[TASK REQUIREMENTS] Write out the data again in full, exactly as it reads.

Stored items

****************

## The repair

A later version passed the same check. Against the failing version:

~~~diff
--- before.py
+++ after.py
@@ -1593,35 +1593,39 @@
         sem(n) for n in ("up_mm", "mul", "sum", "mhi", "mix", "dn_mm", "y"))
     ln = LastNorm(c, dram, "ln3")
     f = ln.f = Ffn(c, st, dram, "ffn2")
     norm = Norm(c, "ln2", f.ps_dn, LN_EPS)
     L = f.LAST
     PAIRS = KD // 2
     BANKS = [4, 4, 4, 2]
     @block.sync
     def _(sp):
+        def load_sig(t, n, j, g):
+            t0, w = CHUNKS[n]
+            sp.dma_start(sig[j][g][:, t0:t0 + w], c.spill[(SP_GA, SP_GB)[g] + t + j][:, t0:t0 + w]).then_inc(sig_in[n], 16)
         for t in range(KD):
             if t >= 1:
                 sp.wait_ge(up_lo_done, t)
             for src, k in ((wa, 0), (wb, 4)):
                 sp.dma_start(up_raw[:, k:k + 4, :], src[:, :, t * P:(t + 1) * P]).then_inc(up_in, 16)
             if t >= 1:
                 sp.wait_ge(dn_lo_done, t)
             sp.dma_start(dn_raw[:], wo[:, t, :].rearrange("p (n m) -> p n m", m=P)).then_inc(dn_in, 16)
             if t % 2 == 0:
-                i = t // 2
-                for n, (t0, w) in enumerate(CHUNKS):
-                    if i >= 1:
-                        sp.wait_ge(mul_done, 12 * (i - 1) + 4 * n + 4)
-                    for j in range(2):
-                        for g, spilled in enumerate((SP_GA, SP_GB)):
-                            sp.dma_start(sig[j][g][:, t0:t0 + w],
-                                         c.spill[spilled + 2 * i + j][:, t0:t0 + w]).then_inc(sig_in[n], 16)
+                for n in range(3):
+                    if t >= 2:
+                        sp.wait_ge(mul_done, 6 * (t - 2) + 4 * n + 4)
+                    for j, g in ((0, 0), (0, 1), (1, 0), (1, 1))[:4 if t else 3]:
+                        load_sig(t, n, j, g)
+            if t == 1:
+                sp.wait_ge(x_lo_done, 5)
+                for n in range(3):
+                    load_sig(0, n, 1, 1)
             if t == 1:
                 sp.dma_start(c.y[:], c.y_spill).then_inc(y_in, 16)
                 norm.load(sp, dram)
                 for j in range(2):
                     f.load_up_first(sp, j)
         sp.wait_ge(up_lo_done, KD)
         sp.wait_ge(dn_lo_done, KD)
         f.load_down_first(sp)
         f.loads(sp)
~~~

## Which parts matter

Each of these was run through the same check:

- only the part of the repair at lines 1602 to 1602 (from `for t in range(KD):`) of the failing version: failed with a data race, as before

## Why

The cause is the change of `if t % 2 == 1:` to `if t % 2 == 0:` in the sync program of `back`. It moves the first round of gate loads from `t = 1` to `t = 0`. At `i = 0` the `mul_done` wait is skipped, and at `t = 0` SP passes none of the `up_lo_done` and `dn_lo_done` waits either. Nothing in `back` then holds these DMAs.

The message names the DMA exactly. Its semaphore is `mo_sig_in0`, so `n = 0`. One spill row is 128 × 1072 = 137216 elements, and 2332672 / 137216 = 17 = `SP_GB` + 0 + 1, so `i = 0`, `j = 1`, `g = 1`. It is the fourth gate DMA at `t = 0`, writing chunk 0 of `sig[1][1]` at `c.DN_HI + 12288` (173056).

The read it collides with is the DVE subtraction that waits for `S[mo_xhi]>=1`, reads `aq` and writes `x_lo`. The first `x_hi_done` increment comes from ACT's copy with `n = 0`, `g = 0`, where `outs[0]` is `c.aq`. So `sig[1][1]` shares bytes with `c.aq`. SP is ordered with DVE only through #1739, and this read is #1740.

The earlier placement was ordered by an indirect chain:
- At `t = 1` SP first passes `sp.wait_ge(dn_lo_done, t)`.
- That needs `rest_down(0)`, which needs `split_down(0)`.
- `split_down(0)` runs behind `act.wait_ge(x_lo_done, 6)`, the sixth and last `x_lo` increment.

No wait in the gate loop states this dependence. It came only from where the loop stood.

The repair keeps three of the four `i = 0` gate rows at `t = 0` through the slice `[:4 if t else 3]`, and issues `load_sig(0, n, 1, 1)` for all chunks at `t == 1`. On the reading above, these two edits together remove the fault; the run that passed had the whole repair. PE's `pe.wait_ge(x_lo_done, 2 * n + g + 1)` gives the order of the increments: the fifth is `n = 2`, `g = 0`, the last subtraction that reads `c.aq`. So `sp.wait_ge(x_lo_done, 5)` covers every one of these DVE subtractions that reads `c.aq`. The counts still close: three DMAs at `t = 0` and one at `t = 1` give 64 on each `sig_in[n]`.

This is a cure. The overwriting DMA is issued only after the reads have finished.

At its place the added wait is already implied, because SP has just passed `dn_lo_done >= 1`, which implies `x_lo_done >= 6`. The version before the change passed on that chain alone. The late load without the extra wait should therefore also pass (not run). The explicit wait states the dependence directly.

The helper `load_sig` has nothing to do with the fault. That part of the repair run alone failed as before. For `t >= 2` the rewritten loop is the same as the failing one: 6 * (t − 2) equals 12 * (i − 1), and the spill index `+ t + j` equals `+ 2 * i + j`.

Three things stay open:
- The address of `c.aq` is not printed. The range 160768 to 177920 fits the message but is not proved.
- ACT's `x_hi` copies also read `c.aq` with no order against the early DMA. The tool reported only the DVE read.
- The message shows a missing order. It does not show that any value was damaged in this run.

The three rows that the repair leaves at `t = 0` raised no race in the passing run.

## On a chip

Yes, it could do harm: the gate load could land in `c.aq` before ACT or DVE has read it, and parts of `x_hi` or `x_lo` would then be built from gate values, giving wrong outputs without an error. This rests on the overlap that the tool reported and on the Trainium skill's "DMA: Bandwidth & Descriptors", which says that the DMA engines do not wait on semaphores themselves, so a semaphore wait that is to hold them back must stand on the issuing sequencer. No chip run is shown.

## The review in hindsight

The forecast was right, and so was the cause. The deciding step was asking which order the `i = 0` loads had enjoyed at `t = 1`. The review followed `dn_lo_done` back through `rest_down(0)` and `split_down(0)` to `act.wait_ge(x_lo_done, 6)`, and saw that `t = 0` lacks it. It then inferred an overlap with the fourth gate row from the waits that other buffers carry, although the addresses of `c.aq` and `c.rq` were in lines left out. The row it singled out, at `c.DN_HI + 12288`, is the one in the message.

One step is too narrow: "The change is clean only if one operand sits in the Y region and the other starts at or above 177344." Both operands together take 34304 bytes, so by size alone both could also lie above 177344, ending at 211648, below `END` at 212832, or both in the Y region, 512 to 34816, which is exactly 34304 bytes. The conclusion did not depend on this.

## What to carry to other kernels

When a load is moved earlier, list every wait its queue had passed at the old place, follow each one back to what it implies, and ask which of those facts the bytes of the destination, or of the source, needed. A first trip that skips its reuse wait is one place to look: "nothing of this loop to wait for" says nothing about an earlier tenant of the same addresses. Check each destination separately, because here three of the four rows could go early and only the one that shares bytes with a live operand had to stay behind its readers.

****************

[EXPECTED OUTPUT]
## The repair

A later version passed the same check. Against the failing version:

~~~diff
--- before.py
+++ after.py
@@ -1593,35 +1593,39 @@
         sem(n) for n in ("up_mm", "mul", "sum", "mhi", "mix", "dn_mm", "y"))
     ln = LastNorm(c, dram, "ln3")
     f = ln.f = Ffn(c, st, dram, "ffn2")
     norm = Norm(c, "ln2", f.ps_dn, LN_EPS)
     L = f.LAST
     PAIRS = KD // 2
     BANKS = [4, 4, 4, 2]
     @block.sync
     def _(sp):
+        def load_sig(t, n, j, g):
+            t0, w = CHUNKS[n]
+            sp.dma_start(sig[j][g][:, t0:t0 + w], c.spill[(SP_GA, SP_GB)[g] + t + j][:, t0:t0 + w]).then_inc(sig_in[n], 16)
         for t in range(KD):
             if t >= 1:
                 sp.wait_ge(up_lo_done, t)
             for src, k in ((wa, 0), (wb, 4)):
                 sp.dma_start(up_raw[:, k:k + 4, :], src[:, :, t * P:(t + 1) * P]).then_inc(up_in, 16)
             if t >= 1:
                 sp.wait_ge(dn_lo_done, t)
             sp.dma_start(dn_raw[:], wo[:, t, :].rearrange("p (n m) -> p n m", m=P)).then_inc(dn_in, 16)
             if t % 2 == 0:
-                i = t // 2
-                for n, (t0, w) in enumerate(CHUNKS):
-                    if i >= 1:
-                        sp.wait_ge(mul_done, 12 * (i - 1) + 4 * n + 4)
-                    for j in range(2):
-                        for g, spilled in enumerate((SP_GA, SP_GB)):
-                            sp.dma_start(sig[j][g][:, t0:t0 + w],
-                                         c.spill[spilled + 2 * i + j][:, t0:t0 + w]).then_inc(sig_in[n], 16)
+                for n in range(3):
+                    if t >= 2:
+                        sp.wait_ge(mul_done, 6 * (t - 2) + 4 * n + 4)
+                    for j, g in ((0, 0), (0, 1), (1, 0), (1, 1))[:4 if t else 3]:
+                        load_sig(t, n, j, g)
+            if t == 1:
+                sp.wait_ge(x_lo_done, 5)
+                for n in range(3):
+                    load_sig(0, n, 1, 1)
             if t == 1:
                 sp.dma_start(c.y[:], c.y_spill).then_inc(y_in, 16)
                 norm.load(sp, dram)
                 for j in range(2):
                     f.load_up_first(sp, j)
         sp.wait_ge(up_lo_done, KD)
         sp.wait_ge(dn_lo_done, KD)
         f.load_down_first(sp)
         f.loads(sp)
~~~

## Which parts matter

Each of these was run through the same check:

- only the part of the repair at lines 1602 to 1602 (from `for t in range(KD):`) of the failing version: failed with a data race, as before

## Why

The cause is the change of `if t % 2 == 1:` to `if t % 2 == 0:` in the sync program of `back`. It moves the first round of gate loads from `t = 1` to `t = 0`. At `i = 0` the `mul_done` wait is skipped, and at `t = 0` SP passes none of the `up_lo_done` and `dn_lo_done` waits either. Nothing in `back` then holds these DMAs.

The message names the DMA exactly. Its semaphore is `mo_sig_in0`, so `n = 0`. One spill row is 128 × 1072 = 137216 elements, and 2332672 / 137216 = 17 = `SP_GB` + 0 + 1, so `i = 0`, `j = 1`, `g = 1`. It is the fourth gate DMA at `t = 0`, writing chunk 0 of `sig[1][1]` at `c.DN_HI + 12288` (173056).

The read it collides with is the DVE subtraction that waits for `S[mo_xhi]>=1`, reads `aq` and writes `x_lo`. The first `x_hi_done` increment comes from ACT's copy with `n = 0`, `g = 0`, where `outs[0]` is `c.aq`. So `sig[1][1]` shares bytes with `c.aq`. SP is ordered with DVE only through #1739, and this read is #1740.

The earlier placement was ordered by an indirect chain:
- At `t = 1` SP first passes `sp.wait_ge(dn_lo_done, t)`.
- That needs `rest_down(0)`, which needs `split_down(0)`.
- `split_down(0)` runs behind `act.wait_ge(x_lo_done, 6)`, the sixth and last `x_lo` increment.

No wait in the gate loop states this dependence. It came only from where the loop stood.

The repair keeps three of the four `i = 0` gate rows at `t = 0` through the slice `[:4 if t else 3]`, and issues `load_sig(0, n, 1, 1)` for all chunks at `t == 1`. On the reading above, these two edits together remove the fault; the run that passed had the whole repair. PE's `pe.wait_ge(x_lo_done, 2 * n + g + 1)` gives the order of the increments: the fifth is `n = 2`, `g = 0`, the last subtraction that reads `c.aq`. So `sp.wait_ge(x_lo_done, 5)` covers every one of these DVE subtractions that reads `c.aq`. The counts still close: three DMAs at `t = 0` and one at `t = 1` give 64 on each `sig_in[n]`.

This is a cure. The overwriting DMA is issued only after the reads have finished.

At its place the added wait is already implied, because SP has just passed `dn_lo_done >= 1`, which implies `x_lo_done >= 6`. The version before the change passed on that chain alone. The late load without the extra wait should therefore also pass (not run). The explicit wait states the dependence directly.

The helper `load_sig` has nothing to do with the fault. That part of the repair run alone failed as before. For `t >= 2` the rewritten loop is the same as the failing one: 6 * (t − 2) equals 12 * (i − 1), and the spill index `+ t + j` equals `+ 2 * i + j`.

Three things stay open:
- The address of `c.aq` is not printed. The range 160768 to 177920 fits the message but is not proved.
- ACT's `x_hi` copies also read `c.aq` with no order against the early DMA. The tool reported only the DVE read.
- The message shows a missing order. It does not show that any value was damaged in this run.

The three rows that the repair leaves at `t = 0` raised no race in the passing run.

## On a chip

Yes, it could do harm: the gate load could land in `c.aq` before ACT or DVE has read it, and parts of `x_hi` or `x_lo` would then be built from gate values, giving wrong outputs without an error. This rests on the overlap that the tool reported and on the Trainium skill's "DMA: Bandwidth & Descriptors", which says that the DMA engines do not wait on semaphores themselves, so a semaphore wait that is to hold them back must stand on the issuing sequencer. No chip run is shown.

## The review in hindsight

The forecast was right, and so was the cause. The deciding step was asking which order the `i = 0` loads had enjoyed at `t = 1`. The review followed `dn_lo_done` back through `rest_down(0)` and `split_down(0)` to `act.wait_ge(x_lo_done, 6)`, and saw that `t = 0` lacks it. It then inferred an overlap with the fourth gate row from the waits that other buffers carry, although the addresses of `c.aq` and `c.rq` were in lines left out. The row it singled out, at `c.DN_HI + 12288`, is the one in the message.

One step is too narrow: "The change is clean only if one operand sits in the Y region and the other starts at or above 177344." Both operands together take 34304 bytes, so by size alone both could also lie above 177344, ending at 211648, below `END` at 212832, or both in the Y region, 512 to 34816, which is exactly 34304 bytes. The conclusion did not depend on this.

## What to carry to other kernels

When a load is moved earlier, list every wait its queue had passed at the old place, follow each one back to what it implies, and ask which of those facts the bytes of the destination, or of the source, needed. A first trip that skips its reuse wait is one place to look: "nothing of this loop to wait for" says nothing about an earlier tenant of the same addresses. Check each destination separately, because here three of the four rows could go early and only the one that shares bytes with a live operand had to stay behind its readers.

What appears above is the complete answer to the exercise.